(AIM OF THE TASK)
All the data should be transcribed exactly, with every line kept.

:: INPUT MATERIAL ::

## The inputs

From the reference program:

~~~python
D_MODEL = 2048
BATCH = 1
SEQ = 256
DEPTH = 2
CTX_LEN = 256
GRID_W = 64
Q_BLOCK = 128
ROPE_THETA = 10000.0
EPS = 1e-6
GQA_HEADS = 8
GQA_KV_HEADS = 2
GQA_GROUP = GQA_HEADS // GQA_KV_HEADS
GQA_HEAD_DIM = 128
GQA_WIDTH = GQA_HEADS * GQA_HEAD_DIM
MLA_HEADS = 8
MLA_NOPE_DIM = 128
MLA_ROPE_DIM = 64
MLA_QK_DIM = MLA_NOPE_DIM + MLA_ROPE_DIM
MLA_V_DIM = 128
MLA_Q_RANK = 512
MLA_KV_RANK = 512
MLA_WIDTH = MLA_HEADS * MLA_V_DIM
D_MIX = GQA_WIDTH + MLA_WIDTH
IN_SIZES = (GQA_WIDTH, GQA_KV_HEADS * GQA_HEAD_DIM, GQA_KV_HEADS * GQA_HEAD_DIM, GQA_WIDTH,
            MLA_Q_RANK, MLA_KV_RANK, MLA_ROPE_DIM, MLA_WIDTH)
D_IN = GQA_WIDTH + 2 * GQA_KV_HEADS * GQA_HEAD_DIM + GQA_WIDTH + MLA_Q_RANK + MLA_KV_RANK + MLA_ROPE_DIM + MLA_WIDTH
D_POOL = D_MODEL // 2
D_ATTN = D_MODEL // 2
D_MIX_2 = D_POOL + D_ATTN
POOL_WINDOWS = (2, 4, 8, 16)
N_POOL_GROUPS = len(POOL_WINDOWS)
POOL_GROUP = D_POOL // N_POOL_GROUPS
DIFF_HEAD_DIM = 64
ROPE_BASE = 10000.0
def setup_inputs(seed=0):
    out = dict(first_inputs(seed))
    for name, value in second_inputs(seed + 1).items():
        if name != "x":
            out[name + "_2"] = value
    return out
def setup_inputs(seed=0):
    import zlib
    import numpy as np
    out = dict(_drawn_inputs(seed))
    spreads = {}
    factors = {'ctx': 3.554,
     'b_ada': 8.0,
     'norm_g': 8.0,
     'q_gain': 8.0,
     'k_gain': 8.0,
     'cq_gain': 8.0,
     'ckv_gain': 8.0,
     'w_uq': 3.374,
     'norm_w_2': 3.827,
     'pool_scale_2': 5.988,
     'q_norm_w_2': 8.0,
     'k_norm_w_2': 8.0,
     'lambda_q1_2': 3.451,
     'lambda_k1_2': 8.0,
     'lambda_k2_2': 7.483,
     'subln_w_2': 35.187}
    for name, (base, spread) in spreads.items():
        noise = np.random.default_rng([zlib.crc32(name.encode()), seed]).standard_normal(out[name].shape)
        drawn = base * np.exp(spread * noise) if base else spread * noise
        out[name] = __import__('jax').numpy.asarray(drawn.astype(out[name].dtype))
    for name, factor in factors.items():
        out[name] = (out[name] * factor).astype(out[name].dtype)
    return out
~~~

:::

(SOLUTION TO THE PROBLEM)
## The inputs

From the reference program:

~~~python
D_MODEL = 2048
BATCH = 1
SEQ = 256
DEPTH = 2
CTX_LEN = 256
GRID_W = 64
Q_BLOCK = 128
ROPE_THETA = 10000.0
EPS = 1e-6
GQA_HEADS = 8
GQA_KV_HEADS = 2
GQA_GROUP = GQA_HEADS // GQA_KV_HEADS
GQA_HEAD_DIM = 128
GQA_WIDTH = GQA_HEADS * GQA_HEAD_DIM
MLA_HEADS = 8
MLA_NOPE_DIM = 128
MLA_ROPE_DIM = 64
MLA_QK_DIM = MLA_NOPE_DIM + MLA_ROPE_DIM
MLA_V_DIM = 128
MLA_Q_RANK = 512
MLA_KV_RANK = 512
MLA_WIDTH = MLA_HEADS * MLA_V_DIM
D_MIX = GQA_WIDTH + MLA_WIDTH
IN_SIZES = (GQA_WIDTH, GQA_KV_HEADS * GQA_HEAD_DIM, GQA_KV_HEADS * GQA_HEAD_DIM, GQA_WIDTH,
            MLA_Q_RANK, MLA_KV_RANK, MLA_ROPE_DIM, MLA_WIDTH)
D_IN = GQA_WIDTH + 2 * GQA_KV_HEADS * GQA_HEAD_DIM + GQA_WIDTH + MLA_Q_RANK + MLA_KV_RANK + MLA_ROPE_DIM + MLA_WIDTH
D_POOL = D_MODEL // 2
D_ATTN = D_MODEL // 2
D_MIX_2 = D_POOL + D_ATTN
POOL_WINDOWS = (2, 4, 8, 16)
N_POOL_GROUPS = len(POOL_WINDOWS)
POOL_GROUP = D_POOL // N_POOL_GROUPS
DIFF_HEAD_DIM = 64
ROPE_BASE = 10000.0
def setup_inputs(seed=0):
    out = dict(first_inputs(seed))
    for name, value in second_inputs(seed + 1).items():
        if name != "x":
            out[name + "_2"] = value
    return out
def setup_inputs(seed=0):
    import zlib
    import numpy as np
    out = dict(_drawn_inputs(seed))
    spreads = {}
    factors = {'ctx': 3.554,
     'b_ada': 8.0,
     'norm_g': 8.0,
     'q_gain': 8.0,
     'k_gain': 8.0,
     'cq_gain': 8.0,
     'ckv_gain': 8.0,
     'w_uq': 3.374,
     'norm_w_2': 3.827,
     'pool_scale_2': 5.988,
     'q_norm_w_2': 8.0,
     'k_norm_w_2': 8.0,
     'lambda_q1_2': 3.451,
     'lambda_k1_2': 8.0,
     'lambda_k2_2': 7.483,
     'subln_w_2': 35.187}
    for name, (base, spread) in spreads.items():
        noise = np.random.default_rng([zlib.crc32(name.encode()), seed]).standard_normal(out[name].shape)
        drawn = base * np.exp(spread * noise) if base else spread * noise
        out[name] = __import__('jax').numpy.asarray(drawn.astype(out[name].dtype))
    for name, factor in factors.items():
        out[name] = (out[name] * factor).astype(out[name].dtype)
    return out
~~~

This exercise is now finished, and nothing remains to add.